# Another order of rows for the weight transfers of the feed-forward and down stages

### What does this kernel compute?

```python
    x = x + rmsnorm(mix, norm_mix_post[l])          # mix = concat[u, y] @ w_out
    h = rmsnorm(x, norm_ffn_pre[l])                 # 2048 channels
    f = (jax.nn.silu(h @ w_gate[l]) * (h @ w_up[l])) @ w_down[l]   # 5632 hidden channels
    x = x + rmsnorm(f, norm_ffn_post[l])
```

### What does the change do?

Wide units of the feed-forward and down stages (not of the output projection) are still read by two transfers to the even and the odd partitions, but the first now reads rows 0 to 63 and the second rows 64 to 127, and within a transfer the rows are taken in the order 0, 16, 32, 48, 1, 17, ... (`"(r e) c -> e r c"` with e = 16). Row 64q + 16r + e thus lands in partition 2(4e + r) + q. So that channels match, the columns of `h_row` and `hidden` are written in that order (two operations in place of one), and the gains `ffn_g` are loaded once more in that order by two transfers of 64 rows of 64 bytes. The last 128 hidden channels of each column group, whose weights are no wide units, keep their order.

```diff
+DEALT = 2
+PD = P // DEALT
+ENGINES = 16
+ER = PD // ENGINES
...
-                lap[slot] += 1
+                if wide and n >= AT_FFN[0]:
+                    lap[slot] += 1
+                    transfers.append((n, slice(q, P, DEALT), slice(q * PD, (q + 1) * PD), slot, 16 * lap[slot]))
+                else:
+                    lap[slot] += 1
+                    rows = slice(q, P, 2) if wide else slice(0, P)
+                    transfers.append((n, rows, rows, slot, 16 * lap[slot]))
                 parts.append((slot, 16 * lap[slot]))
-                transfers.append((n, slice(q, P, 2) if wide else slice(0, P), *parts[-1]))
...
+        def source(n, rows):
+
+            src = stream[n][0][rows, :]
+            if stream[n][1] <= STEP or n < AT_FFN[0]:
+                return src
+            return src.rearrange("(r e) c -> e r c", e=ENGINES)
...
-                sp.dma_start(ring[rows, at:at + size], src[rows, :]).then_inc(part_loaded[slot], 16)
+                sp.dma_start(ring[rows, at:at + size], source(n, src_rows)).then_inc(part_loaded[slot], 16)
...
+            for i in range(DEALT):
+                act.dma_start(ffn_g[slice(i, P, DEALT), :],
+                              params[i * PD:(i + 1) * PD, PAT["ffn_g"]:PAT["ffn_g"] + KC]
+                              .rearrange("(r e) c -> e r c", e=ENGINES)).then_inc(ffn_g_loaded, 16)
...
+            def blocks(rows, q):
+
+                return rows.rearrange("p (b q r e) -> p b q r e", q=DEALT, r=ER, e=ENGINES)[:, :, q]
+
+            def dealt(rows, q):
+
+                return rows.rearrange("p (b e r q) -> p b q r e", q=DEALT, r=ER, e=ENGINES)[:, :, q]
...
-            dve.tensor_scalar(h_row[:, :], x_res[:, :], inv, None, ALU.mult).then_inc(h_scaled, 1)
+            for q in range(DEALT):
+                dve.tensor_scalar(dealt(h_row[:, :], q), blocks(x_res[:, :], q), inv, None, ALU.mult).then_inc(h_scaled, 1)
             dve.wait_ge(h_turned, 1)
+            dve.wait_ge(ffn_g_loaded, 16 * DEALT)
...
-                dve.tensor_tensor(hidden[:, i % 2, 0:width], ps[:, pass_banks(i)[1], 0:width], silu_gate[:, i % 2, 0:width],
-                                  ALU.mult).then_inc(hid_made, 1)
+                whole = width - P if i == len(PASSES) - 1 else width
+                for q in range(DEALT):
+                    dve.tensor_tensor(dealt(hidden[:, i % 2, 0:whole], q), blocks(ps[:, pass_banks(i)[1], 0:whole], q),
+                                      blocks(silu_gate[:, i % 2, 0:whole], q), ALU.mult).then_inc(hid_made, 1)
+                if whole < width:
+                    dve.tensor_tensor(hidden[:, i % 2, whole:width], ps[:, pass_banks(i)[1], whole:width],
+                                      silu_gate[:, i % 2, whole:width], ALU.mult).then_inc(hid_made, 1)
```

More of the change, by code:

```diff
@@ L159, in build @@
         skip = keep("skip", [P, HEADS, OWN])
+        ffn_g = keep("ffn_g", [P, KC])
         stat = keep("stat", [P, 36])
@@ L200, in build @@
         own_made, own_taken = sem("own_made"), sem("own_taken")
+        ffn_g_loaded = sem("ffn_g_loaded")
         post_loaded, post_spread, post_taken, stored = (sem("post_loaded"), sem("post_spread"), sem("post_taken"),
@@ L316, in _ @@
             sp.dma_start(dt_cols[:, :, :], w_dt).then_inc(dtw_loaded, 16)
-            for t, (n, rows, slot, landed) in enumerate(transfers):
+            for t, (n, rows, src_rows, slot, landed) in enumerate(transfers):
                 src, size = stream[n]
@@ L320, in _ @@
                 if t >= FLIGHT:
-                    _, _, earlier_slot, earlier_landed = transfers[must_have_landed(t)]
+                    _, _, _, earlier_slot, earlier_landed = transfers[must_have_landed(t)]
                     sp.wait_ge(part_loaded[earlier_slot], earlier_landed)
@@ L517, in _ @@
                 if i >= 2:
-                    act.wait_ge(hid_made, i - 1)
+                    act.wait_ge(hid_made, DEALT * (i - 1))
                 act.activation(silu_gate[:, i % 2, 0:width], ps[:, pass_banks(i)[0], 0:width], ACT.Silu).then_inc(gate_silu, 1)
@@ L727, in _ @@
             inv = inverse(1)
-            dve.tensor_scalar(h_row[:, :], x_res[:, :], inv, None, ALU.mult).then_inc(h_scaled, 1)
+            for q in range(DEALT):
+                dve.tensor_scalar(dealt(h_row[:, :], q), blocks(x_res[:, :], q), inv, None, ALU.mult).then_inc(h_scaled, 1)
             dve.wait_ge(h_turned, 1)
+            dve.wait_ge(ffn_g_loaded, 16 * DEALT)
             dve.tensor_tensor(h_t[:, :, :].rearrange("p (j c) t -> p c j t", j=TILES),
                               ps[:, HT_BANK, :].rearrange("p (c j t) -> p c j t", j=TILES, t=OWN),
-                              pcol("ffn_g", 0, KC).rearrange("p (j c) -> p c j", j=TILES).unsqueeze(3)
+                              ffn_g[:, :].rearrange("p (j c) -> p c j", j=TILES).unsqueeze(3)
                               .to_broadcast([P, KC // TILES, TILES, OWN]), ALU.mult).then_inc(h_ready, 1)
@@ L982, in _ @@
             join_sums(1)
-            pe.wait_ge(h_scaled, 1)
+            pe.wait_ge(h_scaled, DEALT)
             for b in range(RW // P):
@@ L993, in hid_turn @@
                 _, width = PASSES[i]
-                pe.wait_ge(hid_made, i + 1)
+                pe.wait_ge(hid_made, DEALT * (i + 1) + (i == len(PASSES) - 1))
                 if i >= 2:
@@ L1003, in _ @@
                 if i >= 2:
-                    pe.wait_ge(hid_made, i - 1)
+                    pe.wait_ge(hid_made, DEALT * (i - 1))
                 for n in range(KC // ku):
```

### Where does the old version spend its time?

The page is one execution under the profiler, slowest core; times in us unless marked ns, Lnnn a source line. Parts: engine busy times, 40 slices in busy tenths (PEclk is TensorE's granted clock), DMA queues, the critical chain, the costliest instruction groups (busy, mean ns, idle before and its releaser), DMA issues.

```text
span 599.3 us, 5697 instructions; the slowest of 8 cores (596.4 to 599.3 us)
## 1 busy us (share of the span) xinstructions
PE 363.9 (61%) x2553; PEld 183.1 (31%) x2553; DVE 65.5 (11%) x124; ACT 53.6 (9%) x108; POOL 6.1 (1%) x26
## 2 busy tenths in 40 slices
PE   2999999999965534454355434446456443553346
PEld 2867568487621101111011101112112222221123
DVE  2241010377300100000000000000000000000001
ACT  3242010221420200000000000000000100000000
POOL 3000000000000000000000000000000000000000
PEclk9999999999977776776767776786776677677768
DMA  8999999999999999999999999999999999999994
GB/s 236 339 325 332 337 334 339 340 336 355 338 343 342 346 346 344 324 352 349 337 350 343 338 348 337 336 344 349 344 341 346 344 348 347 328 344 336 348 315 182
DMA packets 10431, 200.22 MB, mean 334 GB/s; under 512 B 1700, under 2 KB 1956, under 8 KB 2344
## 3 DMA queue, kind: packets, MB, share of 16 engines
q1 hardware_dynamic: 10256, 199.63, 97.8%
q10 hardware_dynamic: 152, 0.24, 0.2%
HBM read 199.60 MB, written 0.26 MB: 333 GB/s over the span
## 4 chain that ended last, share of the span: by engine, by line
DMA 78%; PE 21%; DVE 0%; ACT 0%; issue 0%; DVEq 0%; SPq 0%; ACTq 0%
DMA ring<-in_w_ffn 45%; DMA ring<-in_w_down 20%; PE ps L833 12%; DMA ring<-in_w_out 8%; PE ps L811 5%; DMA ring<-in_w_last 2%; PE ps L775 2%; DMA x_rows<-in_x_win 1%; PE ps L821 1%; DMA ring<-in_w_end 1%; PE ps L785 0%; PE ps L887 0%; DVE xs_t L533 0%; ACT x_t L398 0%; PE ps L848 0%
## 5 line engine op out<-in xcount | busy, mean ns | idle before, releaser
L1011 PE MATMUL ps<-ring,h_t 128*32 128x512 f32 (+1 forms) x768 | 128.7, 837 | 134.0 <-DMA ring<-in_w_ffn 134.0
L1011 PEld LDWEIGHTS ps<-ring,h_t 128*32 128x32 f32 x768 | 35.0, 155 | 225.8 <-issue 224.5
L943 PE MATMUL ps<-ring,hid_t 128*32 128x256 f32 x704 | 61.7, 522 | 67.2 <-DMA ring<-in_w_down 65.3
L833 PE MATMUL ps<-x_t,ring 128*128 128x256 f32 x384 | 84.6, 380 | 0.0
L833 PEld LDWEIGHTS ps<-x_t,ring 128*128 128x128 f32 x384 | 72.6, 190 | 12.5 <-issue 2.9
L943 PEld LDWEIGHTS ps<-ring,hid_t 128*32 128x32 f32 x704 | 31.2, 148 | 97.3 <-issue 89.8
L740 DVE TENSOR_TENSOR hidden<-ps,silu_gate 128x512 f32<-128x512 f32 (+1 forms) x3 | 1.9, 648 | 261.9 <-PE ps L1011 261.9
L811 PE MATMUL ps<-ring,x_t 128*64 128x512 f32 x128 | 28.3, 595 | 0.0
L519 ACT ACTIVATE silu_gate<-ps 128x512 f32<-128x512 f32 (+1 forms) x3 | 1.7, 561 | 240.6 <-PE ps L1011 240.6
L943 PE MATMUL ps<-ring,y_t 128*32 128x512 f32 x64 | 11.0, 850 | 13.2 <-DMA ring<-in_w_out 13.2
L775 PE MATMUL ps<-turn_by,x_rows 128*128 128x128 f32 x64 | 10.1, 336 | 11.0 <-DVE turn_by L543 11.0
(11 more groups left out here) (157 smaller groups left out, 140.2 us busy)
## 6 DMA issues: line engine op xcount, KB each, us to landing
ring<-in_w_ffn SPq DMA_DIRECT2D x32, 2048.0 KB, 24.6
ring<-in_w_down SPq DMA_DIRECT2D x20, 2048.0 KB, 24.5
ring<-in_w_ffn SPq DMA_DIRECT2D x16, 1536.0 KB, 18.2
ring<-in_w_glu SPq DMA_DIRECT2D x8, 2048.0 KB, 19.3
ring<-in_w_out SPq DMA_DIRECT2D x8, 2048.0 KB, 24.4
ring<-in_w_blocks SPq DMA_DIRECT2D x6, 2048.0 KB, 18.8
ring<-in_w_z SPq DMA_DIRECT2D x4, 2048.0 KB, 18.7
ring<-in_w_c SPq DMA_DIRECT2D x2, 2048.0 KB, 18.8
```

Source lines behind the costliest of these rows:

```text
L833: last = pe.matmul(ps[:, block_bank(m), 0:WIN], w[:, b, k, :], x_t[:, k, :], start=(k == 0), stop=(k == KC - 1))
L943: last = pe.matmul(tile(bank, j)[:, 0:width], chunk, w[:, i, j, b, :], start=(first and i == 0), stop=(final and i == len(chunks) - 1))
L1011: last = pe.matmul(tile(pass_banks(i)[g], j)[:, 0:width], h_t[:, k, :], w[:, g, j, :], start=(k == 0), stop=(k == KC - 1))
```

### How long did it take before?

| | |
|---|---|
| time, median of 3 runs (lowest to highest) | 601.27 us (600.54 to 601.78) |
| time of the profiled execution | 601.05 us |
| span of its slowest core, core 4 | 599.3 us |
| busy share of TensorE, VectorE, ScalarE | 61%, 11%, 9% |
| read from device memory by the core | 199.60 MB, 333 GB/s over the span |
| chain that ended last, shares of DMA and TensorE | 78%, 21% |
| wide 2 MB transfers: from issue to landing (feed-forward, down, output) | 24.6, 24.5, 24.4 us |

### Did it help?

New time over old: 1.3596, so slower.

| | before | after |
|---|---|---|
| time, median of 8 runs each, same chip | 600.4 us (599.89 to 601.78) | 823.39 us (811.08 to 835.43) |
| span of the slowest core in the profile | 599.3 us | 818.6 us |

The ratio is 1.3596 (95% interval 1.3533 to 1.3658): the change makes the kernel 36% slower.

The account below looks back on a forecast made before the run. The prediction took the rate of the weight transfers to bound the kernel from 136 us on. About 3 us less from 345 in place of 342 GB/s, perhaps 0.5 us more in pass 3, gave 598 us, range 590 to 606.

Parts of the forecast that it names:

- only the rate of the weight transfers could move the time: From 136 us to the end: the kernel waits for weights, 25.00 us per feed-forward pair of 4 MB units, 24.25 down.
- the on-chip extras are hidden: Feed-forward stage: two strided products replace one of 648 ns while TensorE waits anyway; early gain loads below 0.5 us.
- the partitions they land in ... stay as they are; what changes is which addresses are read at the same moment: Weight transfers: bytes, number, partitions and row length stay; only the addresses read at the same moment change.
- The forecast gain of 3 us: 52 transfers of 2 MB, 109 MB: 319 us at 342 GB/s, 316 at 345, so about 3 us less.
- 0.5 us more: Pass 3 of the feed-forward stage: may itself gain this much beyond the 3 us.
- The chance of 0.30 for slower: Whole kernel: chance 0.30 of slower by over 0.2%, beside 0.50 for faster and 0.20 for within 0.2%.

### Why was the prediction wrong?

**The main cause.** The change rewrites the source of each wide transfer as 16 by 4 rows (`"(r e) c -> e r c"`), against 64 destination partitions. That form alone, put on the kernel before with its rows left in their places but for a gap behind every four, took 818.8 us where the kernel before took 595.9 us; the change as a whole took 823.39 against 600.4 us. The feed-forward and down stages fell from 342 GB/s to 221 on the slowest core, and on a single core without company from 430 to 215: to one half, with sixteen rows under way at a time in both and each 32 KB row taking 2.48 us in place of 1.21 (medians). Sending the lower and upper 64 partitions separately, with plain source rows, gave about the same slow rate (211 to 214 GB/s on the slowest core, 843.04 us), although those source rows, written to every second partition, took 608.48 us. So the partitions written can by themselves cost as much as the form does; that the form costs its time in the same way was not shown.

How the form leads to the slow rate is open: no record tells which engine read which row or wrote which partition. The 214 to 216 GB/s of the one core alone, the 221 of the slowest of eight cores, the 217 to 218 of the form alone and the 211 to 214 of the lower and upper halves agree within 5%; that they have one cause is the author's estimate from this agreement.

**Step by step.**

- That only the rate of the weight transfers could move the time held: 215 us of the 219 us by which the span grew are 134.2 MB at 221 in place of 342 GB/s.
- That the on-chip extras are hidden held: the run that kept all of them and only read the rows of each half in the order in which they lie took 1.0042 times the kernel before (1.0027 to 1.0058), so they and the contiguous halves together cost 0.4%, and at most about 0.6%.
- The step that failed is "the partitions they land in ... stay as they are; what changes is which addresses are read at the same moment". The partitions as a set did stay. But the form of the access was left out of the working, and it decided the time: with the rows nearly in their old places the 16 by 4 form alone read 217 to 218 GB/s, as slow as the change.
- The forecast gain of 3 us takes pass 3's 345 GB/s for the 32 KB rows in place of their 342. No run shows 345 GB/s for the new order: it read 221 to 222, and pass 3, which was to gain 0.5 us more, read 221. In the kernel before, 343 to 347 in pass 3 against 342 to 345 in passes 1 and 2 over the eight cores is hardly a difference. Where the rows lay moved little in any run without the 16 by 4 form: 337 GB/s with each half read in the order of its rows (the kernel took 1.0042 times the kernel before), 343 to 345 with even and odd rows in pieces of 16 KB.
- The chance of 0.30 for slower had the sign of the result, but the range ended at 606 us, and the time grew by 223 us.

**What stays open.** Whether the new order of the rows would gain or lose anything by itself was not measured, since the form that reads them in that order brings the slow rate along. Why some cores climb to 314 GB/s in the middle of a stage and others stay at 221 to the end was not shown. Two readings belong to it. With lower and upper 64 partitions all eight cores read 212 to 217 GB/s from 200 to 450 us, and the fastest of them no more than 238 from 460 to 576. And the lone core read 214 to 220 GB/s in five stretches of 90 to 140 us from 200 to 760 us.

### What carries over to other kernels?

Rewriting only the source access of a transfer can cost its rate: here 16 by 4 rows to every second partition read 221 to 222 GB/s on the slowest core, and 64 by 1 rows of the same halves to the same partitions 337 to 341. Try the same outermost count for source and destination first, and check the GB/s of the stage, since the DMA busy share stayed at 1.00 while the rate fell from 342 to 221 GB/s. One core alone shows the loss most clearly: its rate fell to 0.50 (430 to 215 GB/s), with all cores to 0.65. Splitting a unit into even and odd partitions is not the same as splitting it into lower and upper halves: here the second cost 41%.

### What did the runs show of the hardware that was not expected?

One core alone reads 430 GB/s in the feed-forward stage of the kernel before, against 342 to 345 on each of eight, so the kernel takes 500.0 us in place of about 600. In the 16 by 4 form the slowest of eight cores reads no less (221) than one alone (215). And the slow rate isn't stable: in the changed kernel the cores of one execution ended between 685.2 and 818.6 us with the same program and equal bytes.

----

• PROBLEM DETAILS
State how many lines above contain the word "runs", and nothing more.

• RESPONSE BOX
3